Below are the records; locate each line with the word "against" and copy it.
-----
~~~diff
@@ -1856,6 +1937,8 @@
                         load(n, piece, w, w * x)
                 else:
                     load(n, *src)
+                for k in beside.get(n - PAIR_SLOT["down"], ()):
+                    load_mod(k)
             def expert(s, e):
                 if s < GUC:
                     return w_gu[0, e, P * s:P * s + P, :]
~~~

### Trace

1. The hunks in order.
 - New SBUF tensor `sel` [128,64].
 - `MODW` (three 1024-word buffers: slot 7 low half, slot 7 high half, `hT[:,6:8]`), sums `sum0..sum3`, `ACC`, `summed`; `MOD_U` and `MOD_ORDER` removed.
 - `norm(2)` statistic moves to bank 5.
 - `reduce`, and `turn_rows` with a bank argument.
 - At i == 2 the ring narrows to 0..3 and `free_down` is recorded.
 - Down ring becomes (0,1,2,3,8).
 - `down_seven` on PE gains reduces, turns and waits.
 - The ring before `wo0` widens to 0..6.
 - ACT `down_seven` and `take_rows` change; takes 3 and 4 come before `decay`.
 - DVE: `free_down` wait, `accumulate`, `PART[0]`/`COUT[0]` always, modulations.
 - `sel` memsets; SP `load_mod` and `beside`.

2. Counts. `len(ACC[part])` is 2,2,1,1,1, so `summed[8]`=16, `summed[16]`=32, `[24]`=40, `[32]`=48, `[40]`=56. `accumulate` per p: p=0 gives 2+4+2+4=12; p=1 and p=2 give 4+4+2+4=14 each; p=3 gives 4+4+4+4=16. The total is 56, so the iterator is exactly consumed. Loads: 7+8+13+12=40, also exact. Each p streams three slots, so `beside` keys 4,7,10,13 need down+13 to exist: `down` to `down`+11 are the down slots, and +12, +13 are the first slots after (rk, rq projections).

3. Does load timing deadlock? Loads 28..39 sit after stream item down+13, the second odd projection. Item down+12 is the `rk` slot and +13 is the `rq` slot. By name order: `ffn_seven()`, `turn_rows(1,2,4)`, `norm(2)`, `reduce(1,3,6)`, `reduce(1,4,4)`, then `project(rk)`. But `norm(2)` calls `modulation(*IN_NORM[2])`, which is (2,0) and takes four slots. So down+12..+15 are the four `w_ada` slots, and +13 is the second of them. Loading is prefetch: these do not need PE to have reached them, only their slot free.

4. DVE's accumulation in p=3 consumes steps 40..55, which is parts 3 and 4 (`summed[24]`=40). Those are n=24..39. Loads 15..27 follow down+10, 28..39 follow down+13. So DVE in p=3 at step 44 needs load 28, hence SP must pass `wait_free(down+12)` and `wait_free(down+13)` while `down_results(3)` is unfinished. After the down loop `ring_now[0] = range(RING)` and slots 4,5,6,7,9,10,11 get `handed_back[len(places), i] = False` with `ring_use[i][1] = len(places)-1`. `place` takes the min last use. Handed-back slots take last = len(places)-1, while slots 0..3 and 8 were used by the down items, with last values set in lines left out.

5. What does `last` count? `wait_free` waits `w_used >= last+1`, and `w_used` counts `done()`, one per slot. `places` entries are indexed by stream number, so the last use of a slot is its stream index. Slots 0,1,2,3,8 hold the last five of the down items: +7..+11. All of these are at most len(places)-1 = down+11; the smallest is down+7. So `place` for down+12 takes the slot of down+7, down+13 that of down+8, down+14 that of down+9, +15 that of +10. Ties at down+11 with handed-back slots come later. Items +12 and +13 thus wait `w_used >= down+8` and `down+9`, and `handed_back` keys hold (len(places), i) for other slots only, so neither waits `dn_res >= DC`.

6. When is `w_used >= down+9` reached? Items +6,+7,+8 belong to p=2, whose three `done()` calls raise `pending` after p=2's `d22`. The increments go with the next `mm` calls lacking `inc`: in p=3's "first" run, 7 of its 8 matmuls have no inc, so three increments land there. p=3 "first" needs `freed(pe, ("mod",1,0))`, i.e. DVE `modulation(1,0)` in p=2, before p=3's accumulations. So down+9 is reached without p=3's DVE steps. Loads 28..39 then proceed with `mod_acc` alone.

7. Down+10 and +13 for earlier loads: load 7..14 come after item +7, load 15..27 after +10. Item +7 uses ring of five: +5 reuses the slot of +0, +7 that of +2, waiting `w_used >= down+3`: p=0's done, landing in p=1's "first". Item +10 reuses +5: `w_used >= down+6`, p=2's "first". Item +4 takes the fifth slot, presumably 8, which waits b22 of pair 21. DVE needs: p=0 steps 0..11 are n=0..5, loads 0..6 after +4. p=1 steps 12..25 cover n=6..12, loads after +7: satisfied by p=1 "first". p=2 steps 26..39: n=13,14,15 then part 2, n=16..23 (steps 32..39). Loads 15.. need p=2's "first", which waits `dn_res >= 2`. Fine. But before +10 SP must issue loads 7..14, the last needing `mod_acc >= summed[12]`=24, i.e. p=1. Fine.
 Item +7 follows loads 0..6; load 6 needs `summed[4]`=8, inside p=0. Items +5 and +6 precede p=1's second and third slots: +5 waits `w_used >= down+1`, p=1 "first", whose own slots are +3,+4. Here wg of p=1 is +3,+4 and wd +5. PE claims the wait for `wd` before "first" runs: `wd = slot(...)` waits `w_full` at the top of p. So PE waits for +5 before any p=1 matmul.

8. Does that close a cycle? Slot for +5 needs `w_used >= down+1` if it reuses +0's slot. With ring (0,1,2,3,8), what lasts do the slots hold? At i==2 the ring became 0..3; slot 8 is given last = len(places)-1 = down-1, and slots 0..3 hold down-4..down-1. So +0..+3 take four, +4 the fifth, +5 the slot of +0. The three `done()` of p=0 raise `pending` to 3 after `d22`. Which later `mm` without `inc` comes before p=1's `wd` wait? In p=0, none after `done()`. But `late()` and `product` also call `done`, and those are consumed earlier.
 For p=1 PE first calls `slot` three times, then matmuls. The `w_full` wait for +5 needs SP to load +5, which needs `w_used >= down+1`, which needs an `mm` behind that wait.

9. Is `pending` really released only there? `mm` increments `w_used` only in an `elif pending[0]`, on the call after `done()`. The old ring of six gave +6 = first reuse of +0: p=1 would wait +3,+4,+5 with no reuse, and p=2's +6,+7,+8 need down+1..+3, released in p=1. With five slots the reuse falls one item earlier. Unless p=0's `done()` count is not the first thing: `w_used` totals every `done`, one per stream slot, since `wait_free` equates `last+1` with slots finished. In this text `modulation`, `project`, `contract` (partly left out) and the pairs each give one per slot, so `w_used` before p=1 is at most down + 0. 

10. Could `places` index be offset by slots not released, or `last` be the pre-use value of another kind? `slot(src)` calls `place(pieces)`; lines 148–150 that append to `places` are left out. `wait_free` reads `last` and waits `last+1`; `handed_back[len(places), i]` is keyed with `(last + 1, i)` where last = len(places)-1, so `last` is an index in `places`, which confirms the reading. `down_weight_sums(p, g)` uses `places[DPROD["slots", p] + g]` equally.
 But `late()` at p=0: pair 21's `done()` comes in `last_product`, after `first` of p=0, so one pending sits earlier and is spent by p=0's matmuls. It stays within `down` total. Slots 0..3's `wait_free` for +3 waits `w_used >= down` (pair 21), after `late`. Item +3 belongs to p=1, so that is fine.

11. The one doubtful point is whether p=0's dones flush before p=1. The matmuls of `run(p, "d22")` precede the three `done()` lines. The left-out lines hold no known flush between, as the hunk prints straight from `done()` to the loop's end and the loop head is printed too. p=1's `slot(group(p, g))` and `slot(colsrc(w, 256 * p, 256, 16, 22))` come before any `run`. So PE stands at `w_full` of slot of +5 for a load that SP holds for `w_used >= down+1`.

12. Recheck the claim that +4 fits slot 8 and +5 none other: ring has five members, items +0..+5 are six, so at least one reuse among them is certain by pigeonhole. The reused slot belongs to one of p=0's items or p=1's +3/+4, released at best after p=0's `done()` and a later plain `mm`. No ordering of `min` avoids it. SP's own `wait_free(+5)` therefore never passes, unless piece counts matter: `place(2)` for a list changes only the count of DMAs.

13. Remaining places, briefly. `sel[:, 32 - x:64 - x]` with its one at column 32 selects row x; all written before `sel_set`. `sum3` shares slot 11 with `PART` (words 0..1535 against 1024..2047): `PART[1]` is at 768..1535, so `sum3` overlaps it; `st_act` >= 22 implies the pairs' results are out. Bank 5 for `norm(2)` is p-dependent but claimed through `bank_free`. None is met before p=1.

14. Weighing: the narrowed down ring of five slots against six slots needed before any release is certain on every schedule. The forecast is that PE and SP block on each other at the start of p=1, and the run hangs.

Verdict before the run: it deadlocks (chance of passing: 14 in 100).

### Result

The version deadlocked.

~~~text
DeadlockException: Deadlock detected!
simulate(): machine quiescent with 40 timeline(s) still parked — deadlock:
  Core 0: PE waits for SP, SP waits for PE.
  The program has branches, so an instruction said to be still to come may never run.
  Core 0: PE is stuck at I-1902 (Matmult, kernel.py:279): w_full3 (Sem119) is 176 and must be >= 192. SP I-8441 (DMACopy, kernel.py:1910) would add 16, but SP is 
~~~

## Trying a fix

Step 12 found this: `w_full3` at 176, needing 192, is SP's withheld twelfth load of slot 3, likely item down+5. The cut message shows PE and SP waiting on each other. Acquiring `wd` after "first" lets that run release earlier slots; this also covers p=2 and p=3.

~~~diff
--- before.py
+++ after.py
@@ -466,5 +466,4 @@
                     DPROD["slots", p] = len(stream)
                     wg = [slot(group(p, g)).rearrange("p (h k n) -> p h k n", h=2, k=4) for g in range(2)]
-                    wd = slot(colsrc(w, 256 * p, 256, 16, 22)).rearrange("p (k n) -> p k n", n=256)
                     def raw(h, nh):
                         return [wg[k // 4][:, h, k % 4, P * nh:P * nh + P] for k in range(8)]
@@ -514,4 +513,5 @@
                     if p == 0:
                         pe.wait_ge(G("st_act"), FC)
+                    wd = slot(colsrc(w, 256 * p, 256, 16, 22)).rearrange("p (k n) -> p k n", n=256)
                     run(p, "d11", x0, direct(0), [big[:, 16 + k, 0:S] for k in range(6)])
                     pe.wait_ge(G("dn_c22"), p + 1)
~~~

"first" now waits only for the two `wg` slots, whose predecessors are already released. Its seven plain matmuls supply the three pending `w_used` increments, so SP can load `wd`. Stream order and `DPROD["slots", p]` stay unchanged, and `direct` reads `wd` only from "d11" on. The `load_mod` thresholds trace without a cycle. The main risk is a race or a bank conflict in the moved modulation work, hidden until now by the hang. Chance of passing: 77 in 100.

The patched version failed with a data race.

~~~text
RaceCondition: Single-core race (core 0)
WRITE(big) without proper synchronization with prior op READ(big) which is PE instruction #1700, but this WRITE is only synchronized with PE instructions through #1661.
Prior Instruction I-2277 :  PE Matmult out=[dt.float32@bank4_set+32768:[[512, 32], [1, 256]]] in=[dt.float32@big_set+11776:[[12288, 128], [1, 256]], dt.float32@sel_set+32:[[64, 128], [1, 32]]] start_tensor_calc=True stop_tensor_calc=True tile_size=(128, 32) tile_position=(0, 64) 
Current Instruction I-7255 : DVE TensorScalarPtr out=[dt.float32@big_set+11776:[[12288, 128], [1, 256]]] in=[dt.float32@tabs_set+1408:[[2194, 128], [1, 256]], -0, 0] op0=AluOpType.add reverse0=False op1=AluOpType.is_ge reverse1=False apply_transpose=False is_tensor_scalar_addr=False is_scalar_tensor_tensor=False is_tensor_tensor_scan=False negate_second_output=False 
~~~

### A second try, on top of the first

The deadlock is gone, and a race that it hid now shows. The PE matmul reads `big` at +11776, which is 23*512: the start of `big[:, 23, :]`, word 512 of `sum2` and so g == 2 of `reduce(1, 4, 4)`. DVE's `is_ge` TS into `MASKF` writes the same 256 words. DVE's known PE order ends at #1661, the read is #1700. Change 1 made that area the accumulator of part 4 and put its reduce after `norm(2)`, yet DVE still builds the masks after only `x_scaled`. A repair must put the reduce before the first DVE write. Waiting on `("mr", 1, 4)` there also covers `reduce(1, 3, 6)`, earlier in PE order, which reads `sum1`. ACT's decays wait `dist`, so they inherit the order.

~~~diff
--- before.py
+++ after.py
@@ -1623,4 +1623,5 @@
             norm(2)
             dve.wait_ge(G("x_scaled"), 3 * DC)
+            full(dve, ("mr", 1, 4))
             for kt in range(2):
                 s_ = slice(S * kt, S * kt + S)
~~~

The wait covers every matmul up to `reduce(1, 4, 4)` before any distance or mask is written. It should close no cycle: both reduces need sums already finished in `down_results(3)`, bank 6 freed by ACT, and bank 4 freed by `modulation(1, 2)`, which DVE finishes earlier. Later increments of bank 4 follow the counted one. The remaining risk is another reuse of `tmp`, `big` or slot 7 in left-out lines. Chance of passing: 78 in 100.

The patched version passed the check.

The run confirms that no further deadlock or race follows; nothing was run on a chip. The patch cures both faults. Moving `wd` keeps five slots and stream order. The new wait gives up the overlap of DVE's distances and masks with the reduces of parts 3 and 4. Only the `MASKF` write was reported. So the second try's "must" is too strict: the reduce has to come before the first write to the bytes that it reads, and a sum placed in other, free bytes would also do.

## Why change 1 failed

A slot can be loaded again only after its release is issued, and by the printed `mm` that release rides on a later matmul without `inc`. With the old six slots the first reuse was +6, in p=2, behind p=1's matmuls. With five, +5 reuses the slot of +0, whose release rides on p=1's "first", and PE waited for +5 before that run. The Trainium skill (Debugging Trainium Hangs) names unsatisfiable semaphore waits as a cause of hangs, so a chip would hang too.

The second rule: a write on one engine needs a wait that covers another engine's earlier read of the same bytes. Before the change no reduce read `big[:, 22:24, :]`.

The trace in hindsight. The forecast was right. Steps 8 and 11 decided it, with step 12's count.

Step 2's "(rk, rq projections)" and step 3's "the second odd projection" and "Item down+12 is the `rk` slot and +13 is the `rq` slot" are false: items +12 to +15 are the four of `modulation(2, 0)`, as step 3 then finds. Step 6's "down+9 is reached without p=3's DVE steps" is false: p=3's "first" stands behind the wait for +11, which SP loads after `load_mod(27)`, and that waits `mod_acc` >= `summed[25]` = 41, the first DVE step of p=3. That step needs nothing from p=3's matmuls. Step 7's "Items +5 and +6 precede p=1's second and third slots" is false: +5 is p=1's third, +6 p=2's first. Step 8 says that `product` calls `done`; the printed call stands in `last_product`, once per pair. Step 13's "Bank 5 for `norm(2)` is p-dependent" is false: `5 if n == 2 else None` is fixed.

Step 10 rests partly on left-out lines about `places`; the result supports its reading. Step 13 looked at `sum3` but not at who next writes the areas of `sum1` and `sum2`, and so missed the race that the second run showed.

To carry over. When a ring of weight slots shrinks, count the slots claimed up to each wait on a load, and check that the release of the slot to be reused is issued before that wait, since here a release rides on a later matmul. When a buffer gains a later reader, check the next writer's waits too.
-----
YOUR SOLUTION.
13. Remaining places, briefly. `sel[:, 32 - x:64 - x]` with its one at column 32 selects row x; all written before `sel_set`. `sum3` shares slot 11 with `PART` (words 0..1535 against 1024..2047): `PART[1]` is at 768..1535, so `sum3` overlaps it; `st_act` >= 22 implies the pairs' results are out. Bank 5 for `norm(2)` is p-dependent but claimed through `bank_free`. None is met before p=1.
14. Weighing: the narrowed down ring of five slots against six slots needed before any release is certain on every schedule. The forecast is that PE and SP block on each other at the start of p=1, and the run hangs.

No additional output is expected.